| Task item |
How do the records below read from their first line through the line containing "nrm = lambda"? Write those lines out exactly.

Segment Open

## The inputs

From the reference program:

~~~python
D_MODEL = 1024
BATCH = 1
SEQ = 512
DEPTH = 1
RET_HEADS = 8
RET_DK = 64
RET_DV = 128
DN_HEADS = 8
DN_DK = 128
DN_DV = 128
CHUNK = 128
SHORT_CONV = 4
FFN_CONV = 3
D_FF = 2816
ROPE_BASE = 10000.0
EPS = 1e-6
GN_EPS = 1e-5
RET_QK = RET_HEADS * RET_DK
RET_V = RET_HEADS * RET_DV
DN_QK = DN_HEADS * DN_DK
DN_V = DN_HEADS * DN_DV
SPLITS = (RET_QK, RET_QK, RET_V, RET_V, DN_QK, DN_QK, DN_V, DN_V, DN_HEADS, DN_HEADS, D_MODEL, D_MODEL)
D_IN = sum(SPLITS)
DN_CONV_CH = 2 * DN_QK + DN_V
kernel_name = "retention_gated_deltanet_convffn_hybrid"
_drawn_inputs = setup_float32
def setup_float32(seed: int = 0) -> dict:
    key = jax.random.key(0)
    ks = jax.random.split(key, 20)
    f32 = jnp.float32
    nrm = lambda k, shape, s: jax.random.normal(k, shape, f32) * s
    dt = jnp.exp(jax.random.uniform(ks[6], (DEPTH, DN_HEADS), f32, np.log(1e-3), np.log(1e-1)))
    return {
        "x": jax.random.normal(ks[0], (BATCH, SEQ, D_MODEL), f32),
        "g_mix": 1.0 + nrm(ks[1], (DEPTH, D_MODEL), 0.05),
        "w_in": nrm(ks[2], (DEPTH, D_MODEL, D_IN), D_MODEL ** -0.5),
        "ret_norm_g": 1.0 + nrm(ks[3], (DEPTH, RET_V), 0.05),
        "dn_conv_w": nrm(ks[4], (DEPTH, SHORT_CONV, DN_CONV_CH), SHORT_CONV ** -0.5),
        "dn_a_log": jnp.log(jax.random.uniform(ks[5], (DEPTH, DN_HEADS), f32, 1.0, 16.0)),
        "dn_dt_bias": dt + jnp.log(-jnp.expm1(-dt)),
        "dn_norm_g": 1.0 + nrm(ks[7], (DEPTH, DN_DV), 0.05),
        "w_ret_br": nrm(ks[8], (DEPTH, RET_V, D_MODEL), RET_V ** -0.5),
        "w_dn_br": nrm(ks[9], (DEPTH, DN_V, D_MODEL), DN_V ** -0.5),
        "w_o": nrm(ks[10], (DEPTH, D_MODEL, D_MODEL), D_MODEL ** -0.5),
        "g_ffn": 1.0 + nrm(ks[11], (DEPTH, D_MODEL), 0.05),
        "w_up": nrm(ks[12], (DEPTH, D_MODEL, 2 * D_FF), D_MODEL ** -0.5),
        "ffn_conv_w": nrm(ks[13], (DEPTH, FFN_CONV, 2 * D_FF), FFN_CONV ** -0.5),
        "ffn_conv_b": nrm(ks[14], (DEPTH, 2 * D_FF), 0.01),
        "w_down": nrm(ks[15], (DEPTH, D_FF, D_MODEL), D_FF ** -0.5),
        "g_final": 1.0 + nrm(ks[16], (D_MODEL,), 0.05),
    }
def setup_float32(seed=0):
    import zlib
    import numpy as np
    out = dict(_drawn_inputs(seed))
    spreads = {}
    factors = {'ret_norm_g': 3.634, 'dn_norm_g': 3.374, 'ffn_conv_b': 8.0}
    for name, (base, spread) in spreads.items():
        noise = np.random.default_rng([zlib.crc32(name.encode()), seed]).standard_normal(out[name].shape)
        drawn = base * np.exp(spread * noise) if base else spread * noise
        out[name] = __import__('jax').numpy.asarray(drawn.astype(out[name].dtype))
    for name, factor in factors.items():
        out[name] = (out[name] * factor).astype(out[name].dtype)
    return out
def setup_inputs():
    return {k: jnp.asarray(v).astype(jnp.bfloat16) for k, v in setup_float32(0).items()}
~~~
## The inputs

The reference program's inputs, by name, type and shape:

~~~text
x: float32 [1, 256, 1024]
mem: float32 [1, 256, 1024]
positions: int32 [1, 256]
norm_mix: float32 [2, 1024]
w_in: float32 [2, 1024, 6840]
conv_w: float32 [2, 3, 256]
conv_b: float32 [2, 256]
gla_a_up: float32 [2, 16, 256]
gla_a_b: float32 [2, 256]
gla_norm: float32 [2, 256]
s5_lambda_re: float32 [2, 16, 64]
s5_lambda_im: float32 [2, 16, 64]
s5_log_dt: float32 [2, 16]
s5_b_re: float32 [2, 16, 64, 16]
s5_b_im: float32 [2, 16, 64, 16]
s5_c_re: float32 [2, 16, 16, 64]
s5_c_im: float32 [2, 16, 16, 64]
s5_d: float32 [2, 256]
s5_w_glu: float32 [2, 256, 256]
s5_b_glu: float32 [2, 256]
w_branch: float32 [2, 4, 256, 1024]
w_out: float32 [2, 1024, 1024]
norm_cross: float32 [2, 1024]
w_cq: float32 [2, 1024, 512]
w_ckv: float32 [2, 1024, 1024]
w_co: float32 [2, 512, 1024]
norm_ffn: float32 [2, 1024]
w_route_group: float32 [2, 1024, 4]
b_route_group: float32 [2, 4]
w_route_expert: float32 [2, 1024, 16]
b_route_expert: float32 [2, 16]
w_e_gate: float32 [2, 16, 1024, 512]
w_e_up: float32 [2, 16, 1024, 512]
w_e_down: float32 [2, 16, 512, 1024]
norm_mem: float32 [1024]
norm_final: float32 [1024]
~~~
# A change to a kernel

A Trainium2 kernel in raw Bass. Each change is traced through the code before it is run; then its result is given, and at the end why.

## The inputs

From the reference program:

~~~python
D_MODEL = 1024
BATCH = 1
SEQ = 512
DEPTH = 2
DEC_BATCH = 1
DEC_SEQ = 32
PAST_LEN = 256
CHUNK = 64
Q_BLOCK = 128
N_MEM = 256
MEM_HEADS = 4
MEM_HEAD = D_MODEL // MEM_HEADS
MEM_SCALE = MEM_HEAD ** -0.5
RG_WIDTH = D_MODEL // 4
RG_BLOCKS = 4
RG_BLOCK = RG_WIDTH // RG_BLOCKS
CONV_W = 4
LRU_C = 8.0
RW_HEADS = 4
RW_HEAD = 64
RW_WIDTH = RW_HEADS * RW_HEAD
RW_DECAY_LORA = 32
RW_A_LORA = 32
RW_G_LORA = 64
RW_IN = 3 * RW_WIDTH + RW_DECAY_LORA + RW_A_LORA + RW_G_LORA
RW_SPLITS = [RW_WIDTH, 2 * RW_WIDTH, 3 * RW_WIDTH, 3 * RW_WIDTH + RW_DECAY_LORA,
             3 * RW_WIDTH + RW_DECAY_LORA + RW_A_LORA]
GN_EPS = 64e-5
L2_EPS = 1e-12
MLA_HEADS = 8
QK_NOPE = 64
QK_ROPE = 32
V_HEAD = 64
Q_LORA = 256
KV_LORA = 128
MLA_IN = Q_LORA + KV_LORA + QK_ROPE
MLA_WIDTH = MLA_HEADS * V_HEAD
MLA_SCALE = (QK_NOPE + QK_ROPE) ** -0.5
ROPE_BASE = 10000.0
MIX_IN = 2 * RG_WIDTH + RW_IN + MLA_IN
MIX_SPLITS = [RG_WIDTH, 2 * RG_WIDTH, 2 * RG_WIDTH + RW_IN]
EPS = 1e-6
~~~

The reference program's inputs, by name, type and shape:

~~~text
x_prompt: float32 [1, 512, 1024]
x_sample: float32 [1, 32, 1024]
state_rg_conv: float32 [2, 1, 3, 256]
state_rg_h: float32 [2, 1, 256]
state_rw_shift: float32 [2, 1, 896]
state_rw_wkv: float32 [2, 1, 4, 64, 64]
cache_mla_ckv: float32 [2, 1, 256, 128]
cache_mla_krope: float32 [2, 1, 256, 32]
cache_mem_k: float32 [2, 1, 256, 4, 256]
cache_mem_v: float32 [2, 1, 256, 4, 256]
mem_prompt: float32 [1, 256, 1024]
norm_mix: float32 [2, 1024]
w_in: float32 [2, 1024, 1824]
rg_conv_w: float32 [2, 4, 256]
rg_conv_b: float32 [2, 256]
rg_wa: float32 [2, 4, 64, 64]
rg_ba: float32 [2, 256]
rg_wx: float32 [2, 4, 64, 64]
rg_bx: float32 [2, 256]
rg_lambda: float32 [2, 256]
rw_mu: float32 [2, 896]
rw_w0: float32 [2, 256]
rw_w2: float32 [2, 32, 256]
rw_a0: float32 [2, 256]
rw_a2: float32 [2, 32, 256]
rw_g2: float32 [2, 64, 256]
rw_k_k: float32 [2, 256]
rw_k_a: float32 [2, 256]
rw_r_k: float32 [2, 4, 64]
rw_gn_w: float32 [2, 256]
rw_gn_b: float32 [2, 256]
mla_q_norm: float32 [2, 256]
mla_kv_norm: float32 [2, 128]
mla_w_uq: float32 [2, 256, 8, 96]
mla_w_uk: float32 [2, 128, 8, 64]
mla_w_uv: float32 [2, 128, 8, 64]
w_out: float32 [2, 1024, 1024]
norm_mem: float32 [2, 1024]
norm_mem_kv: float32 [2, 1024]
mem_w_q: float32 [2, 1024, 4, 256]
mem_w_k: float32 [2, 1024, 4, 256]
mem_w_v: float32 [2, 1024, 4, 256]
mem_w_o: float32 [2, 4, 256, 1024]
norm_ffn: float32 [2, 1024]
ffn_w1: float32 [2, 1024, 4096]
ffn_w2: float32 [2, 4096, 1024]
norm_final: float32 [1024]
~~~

Segment Closed

| Solution to the problem |
## The inputs

From the reference program:

~~~python
D_MODEL = 1024
BATCH = 1
SEQ = 512
DEPTH = 1
RET_HEADS = 8
RET_DK = 64
RET_DV = 128
DN_HEADS = 8
DN_DK = 128
DN_DV = 128
CHUNK = 128
SHORT_CONV = 4
FFN_CONV = 3
D_FF = 2816
ROPE_BASE = 10000.0
EPS = 1e-6
GN_EPS = 1e-5
RET_QK = RET_HEADS * RET_DK
RET_V = RET_HEADS * RET_DV
DN_QK = DN_HEADS * DN_DK
DN_V = DN_HEADS * DN_DV
SPLITS = (RET_QK, RET_QK, RET_V, RET_V, DN_QK, DN_QK, DN_V, DN_V, DN_HEADS, DN_HEADS, D_MODEL, D_MODEL)
D_IN = sum(SPLITS)
DN_CONV_CH = 2 * DN_QK + DN_V
kernel_name = "retention_gated_deltanet_convffn_hybrid"
_drawn_inputs = setup_float32
def setup_float32(seed: int = 0) -> dict:
    key = jax.random.key(0)
    ks = jax.random.split(key, 20)
    f32 = jnp.float32
    nrm = lambda k, shape, s: jax.random.normal(k, shape, f32) * s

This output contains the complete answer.